• _Data records_:
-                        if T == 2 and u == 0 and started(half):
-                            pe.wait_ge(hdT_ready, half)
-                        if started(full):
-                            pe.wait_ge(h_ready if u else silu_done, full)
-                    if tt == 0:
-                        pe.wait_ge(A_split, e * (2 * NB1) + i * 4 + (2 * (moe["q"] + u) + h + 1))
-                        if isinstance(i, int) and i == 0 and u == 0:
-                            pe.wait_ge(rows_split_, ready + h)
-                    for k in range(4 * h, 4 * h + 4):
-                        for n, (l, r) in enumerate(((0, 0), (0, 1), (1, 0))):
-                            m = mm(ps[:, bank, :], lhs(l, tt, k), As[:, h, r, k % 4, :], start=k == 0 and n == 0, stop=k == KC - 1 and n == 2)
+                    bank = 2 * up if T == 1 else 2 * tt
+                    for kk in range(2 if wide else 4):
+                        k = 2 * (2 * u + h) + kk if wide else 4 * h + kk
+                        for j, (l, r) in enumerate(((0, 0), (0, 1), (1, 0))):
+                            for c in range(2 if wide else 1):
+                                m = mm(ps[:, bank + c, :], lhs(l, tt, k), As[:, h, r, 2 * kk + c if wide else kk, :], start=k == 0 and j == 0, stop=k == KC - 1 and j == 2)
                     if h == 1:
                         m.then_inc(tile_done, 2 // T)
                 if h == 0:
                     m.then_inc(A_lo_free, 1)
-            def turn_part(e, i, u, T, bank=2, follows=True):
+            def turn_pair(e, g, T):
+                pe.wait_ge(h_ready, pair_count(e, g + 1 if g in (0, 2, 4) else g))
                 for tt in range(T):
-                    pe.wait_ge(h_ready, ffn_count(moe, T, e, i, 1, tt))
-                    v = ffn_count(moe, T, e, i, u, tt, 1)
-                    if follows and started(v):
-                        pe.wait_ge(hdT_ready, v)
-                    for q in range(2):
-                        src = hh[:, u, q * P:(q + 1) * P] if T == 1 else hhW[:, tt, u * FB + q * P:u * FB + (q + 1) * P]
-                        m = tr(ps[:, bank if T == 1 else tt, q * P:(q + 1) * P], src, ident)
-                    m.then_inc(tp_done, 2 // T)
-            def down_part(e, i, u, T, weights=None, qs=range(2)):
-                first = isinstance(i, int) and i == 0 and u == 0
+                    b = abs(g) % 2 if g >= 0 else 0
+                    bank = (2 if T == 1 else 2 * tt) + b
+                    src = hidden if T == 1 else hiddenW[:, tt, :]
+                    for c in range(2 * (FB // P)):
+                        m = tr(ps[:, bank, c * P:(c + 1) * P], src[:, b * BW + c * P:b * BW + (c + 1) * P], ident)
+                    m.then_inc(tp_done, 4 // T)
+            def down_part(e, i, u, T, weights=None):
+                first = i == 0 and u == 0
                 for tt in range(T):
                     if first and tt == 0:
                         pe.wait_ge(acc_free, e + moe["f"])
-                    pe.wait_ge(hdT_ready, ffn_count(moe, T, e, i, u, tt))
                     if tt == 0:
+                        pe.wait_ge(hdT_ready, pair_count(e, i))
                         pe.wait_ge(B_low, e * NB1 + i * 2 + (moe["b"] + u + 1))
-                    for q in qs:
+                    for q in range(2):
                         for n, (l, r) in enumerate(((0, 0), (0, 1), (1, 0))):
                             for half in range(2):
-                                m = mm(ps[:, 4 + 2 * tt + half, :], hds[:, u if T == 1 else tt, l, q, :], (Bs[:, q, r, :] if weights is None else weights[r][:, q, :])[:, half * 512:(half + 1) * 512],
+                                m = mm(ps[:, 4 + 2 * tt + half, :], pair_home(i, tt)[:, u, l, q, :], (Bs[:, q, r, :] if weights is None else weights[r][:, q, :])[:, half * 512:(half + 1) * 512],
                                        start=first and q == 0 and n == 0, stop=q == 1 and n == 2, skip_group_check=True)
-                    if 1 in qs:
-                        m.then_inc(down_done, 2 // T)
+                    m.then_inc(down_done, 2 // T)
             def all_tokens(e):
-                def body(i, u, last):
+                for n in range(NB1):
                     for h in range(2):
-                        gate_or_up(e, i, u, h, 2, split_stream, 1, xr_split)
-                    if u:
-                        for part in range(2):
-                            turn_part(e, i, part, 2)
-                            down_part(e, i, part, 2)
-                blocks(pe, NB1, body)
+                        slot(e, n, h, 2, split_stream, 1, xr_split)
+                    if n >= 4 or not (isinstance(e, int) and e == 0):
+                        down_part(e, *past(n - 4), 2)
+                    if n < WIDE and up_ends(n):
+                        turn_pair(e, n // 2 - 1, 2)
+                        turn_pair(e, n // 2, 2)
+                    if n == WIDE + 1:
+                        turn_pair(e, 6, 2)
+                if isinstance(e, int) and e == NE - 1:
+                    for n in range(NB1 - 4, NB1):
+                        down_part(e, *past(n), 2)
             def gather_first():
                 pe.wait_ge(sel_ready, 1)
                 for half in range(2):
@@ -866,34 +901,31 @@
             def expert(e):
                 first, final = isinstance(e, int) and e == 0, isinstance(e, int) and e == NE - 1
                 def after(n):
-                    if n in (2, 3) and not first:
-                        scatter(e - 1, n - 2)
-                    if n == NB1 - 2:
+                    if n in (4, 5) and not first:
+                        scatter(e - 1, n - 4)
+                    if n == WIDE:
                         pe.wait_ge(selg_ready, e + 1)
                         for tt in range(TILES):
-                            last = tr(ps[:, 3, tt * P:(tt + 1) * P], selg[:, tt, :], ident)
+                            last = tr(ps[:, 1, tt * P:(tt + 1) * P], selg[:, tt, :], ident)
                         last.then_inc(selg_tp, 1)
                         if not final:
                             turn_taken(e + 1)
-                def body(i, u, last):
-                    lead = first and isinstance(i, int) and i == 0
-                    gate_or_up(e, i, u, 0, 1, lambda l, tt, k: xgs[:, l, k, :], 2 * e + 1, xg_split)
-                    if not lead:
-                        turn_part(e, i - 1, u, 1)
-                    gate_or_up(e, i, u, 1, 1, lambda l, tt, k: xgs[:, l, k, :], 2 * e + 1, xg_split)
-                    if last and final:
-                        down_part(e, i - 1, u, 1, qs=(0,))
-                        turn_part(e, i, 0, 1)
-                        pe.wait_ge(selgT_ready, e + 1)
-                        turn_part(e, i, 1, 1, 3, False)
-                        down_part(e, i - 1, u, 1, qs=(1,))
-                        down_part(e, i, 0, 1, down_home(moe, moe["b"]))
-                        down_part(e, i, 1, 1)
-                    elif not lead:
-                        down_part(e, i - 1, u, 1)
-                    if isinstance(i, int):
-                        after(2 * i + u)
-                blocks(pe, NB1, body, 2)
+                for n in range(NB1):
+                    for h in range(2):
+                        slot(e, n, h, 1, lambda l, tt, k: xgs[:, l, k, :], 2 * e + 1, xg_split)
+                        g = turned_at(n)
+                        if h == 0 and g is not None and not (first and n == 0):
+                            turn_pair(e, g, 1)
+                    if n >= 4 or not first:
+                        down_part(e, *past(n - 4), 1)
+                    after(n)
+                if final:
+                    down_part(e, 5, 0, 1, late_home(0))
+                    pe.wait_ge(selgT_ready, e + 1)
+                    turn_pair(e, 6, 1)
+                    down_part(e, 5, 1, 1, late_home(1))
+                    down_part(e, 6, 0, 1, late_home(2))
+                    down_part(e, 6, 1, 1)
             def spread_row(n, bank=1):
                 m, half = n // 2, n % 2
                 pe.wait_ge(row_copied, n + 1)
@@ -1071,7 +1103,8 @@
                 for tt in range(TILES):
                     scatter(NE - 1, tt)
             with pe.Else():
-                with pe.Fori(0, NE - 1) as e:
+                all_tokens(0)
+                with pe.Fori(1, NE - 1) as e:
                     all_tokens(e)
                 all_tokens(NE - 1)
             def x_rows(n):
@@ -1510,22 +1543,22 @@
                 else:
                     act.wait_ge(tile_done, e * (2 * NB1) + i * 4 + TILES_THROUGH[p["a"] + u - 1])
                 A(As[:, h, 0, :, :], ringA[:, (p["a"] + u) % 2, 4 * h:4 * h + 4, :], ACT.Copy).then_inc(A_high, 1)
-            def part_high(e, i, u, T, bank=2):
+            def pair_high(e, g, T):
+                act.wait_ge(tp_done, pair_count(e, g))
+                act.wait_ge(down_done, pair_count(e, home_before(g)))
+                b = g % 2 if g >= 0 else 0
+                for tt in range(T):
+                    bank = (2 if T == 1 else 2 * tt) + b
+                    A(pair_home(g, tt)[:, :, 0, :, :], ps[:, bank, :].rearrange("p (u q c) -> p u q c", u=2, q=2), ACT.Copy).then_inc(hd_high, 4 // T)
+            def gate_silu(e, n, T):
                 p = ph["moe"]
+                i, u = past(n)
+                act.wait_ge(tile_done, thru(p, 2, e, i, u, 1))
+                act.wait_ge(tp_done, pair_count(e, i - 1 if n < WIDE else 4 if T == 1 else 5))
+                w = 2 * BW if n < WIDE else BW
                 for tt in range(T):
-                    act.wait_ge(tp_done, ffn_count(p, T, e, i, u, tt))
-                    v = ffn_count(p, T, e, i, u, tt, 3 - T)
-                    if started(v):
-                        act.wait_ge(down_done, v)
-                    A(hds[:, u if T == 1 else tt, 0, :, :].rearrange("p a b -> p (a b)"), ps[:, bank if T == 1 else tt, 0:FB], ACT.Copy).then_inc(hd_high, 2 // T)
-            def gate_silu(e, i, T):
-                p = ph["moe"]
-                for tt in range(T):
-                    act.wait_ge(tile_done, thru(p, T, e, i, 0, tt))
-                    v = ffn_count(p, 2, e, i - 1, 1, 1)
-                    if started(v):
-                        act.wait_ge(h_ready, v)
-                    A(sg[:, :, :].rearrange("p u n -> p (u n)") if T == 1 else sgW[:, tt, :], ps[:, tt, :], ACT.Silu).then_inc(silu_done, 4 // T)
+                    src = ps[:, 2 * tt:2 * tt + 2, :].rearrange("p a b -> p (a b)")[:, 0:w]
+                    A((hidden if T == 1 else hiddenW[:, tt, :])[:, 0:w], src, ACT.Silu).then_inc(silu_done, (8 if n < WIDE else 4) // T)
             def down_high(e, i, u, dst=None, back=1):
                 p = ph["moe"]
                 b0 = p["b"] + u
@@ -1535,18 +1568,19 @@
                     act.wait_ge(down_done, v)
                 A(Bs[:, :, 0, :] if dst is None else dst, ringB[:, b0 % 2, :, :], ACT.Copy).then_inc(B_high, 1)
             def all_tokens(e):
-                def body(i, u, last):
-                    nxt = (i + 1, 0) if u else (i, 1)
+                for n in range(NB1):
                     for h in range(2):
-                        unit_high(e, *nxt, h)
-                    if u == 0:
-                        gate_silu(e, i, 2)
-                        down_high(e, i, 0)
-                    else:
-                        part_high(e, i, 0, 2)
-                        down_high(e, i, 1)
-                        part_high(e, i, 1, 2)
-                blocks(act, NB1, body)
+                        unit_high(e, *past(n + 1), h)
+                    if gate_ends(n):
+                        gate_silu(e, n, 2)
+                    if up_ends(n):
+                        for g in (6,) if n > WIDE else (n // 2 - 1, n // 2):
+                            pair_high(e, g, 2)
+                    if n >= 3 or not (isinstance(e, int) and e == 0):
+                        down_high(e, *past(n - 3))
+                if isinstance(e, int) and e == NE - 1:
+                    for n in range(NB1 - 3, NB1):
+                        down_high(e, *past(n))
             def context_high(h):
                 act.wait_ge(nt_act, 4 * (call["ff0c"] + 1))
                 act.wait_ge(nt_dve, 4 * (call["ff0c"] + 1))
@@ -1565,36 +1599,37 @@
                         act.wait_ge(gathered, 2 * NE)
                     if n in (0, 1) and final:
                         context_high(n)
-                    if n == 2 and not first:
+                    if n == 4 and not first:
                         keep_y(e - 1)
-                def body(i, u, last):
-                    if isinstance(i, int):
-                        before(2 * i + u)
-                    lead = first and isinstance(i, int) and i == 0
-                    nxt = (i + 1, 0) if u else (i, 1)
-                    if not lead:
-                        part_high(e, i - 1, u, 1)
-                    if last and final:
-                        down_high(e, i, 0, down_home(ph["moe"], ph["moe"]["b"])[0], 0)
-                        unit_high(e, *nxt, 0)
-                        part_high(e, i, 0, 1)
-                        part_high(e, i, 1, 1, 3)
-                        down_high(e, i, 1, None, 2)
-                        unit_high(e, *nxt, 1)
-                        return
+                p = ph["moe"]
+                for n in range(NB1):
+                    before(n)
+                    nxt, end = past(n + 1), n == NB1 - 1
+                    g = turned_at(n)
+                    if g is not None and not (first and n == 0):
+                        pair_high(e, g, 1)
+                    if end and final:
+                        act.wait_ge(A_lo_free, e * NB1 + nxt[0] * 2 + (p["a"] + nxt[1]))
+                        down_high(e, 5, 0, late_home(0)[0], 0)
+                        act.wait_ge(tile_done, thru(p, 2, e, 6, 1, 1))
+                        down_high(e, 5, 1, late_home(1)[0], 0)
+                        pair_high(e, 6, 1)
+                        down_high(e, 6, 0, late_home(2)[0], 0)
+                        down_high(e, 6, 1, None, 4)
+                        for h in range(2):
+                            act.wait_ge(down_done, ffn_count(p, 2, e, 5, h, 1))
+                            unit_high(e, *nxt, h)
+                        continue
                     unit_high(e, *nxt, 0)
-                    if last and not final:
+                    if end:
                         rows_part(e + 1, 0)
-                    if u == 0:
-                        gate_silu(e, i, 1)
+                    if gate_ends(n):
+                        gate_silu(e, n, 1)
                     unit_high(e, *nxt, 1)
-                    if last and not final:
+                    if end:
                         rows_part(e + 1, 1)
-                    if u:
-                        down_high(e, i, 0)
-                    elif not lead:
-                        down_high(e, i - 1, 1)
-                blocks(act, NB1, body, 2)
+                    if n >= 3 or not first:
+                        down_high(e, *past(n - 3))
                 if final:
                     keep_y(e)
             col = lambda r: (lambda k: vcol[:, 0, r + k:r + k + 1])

• _Problem statement_: Read the data above. Pull out each line in which the string "scatter" appears.

• _Output of the exercise_:
-                        scatter(e - 1, n - 2)
+                        scatter(e - 1, n - 4)
                     scatter(NE - 1, tt)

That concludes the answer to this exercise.